■ Records from a collection:

#####

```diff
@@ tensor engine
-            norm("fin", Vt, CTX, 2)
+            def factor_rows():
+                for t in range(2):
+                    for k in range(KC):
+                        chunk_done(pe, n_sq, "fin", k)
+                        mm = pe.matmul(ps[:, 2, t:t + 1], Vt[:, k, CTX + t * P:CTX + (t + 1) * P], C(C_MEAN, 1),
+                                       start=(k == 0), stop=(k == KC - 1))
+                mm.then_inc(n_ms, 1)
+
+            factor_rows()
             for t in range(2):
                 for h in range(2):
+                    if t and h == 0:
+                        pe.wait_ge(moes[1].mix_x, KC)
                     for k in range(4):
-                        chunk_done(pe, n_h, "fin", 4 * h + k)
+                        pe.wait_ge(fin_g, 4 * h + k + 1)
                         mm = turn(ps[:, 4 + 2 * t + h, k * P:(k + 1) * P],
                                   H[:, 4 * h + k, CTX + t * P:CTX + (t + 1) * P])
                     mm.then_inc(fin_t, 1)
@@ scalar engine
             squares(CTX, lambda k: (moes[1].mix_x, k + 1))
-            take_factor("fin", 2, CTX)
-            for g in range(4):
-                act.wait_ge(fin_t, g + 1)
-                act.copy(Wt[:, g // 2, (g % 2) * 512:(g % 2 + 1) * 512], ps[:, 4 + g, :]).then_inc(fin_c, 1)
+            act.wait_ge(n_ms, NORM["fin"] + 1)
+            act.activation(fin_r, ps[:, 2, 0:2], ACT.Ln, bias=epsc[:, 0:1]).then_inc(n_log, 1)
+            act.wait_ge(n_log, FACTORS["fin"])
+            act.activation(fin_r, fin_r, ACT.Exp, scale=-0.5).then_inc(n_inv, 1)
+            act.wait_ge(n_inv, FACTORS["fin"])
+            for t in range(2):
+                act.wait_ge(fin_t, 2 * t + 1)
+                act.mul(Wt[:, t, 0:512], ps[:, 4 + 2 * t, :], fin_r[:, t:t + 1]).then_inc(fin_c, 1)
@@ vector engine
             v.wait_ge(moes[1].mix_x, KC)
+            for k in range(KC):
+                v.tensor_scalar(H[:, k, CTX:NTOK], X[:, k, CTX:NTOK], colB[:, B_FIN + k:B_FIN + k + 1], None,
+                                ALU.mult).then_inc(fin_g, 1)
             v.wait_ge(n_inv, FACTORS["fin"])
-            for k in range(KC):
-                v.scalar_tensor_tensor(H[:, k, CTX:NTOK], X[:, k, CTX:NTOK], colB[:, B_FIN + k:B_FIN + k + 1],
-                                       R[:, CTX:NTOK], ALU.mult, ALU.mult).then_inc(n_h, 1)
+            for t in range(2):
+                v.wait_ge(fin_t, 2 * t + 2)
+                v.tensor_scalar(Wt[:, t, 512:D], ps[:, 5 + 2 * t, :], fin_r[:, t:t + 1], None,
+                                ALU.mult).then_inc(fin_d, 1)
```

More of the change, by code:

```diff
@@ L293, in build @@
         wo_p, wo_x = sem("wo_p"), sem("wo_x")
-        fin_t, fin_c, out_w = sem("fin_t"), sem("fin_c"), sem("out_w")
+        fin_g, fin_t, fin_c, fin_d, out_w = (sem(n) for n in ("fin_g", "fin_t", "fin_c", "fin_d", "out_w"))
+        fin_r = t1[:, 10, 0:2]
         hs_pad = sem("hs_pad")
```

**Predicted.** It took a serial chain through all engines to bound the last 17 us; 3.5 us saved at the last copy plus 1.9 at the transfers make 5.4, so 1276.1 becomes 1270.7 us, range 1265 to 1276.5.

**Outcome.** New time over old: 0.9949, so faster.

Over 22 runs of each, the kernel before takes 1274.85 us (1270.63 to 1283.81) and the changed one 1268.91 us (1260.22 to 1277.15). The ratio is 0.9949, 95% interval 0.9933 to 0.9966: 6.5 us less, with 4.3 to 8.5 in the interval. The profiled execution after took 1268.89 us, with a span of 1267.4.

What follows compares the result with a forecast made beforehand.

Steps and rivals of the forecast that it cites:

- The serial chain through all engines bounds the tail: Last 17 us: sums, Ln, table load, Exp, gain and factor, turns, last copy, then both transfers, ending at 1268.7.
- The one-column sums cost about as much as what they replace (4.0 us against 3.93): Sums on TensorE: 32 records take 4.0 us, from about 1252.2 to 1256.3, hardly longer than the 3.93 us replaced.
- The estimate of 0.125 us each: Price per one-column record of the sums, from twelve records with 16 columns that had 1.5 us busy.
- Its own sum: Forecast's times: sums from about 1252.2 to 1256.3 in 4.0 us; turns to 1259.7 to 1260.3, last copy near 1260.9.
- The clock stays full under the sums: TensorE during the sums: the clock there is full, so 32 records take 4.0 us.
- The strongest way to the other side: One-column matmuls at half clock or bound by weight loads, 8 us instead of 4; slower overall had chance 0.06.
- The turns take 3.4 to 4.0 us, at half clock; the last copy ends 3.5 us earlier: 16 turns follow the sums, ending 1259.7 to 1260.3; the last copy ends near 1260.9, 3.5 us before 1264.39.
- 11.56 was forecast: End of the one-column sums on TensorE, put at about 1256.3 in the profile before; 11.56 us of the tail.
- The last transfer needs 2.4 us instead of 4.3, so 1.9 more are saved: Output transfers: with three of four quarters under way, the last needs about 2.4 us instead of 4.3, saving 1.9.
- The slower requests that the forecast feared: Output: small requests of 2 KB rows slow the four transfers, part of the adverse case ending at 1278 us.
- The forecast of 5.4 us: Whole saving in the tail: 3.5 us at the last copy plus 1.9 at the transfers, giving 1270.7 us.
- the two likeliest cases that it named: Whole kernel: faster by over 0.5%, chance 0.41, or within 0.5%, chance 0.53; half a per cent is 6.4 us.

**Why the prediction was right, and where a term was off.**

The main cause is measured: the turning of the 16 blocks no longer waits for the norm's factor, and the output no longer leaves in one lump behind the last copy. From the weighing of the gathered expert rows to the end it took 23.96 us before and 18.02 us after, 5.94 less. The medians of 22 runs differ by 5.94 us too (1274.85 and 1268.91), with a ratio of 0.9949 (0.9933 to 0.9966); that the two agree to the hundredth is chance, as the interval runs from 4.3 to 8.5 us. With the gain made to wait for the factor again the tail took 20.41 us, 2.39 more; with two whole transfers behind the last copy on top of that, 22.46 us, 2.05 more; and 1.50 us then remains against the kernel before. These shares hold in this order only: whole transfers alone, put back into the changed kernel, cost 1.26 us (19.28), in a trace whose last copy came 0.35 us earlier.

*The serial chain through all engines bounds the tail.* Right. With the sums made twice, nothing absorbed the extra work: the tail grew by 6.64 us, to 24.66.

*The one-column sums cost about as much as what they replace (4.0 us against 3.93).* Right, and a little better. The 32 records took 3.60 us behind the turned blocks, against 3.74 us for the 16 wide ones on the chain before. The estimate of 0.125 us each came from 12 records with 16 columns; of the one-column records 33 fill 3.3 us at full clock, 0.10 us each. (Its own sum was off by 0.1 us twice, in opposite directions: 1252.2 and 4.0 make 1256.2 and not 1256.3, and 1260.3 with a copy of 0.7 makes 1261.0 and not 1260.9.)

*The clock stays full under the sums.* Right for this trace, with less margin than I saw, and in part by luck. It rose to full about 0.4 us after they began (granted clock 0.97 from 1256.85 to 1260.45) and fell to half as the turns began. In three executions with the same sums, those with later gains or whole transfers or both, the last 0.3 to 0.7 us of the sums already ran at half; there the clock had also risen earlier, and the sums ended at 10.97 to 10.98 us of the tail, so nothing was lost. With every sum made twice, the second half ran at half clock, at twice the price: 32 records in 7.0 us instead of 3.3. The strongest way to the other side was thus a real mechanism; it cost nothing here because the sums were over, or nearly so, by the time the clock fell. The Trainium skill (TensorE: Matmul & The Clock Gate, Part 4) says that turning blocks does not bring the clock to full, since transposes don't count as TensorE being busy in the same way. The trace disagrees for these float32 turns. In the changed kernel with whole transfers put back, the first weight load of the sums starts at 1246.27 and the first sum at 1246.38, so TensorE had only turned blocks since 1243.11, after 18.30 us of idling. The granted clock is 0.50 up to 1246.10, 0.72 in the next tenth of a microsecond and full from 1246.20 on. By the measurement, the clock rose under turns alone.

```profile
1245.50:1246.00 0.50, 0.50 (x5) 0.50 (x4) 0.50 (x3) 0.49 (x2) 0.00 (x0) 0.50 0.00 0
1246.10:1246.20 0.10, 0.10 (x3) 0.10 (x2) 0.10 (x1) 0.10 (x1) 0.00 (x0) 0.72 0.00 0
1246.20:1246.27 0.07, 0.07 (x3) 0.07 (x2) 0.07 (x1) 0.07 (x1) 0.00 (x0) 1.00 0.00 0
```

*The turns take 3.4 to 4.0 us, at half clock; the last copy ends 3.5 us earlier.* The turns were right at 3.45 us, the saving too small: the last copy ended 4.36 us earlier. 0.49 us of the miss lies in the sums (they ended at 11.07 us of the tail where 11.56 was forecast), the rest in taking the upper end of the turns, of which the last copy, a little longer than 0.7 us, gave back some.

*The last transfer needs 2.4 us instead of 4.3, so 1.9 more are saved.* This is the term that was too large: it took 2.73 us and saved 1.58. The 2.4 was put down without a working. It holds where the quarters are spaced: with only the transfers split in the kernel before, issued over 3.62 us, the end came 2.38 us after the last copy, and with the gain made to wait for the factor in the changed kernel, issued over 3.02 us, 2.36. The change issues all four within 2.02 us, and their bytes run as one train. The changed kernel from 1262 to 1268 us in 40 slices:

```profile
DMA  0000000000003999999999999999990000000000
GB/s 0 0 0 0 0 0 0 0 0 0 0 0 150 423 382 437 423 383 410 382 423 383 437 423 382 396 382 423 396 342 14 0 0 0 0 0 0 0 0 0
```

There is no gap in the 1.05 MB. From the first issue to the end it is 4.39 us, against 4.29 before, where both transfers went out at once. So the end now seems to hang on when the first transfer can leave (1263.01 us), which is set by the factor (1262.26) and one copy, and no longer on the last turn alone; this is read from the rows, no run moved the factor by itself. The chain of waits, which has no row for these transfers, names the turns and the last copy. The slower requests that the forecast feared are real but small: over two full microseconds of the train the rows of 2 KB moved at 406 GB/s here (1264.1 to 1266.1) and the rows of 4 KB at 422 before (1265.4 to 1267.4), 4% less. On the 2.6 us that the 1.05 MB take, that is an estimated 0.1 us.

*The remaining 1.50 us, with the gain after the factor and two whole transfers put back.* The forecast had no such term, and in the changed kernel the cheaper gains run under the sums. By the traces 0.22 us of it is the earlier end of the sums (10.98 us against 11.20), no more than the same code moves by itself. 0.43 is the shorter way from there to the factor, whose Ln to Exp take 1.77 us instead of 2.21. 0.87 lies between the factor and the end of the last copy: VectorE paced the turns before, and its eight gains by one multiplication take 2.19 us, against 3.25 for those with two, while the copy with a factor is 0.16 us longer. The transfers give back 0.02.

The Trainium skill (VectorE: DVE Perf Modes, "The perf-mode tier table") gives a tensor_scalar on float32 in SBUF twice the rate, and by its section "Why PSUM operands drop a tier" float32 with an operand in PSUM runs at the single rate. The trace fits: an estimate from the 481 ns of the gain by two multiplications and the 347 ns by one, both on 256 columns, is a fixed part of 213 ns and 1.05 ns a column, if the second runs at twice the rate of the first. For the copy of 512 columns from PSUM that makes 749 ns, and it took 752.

#####

When the line with "- The estimate" is reached in the data above, start copying there, and copy each line exactly until the line with "- Its own sum: Forecast's" has been copied; copy nothing else.

■ Answer for the task:
- The estimate of 0.125 us each: Price per one-column record of the sums, from twelve records with 16 columns that had 1.5 us busy.
- Its own sum: Forecast's times: sums from about 1252.2 to 1256.3 in 4.0 us; turns to 1259.7 to 1260.3, last copy near 1260.9.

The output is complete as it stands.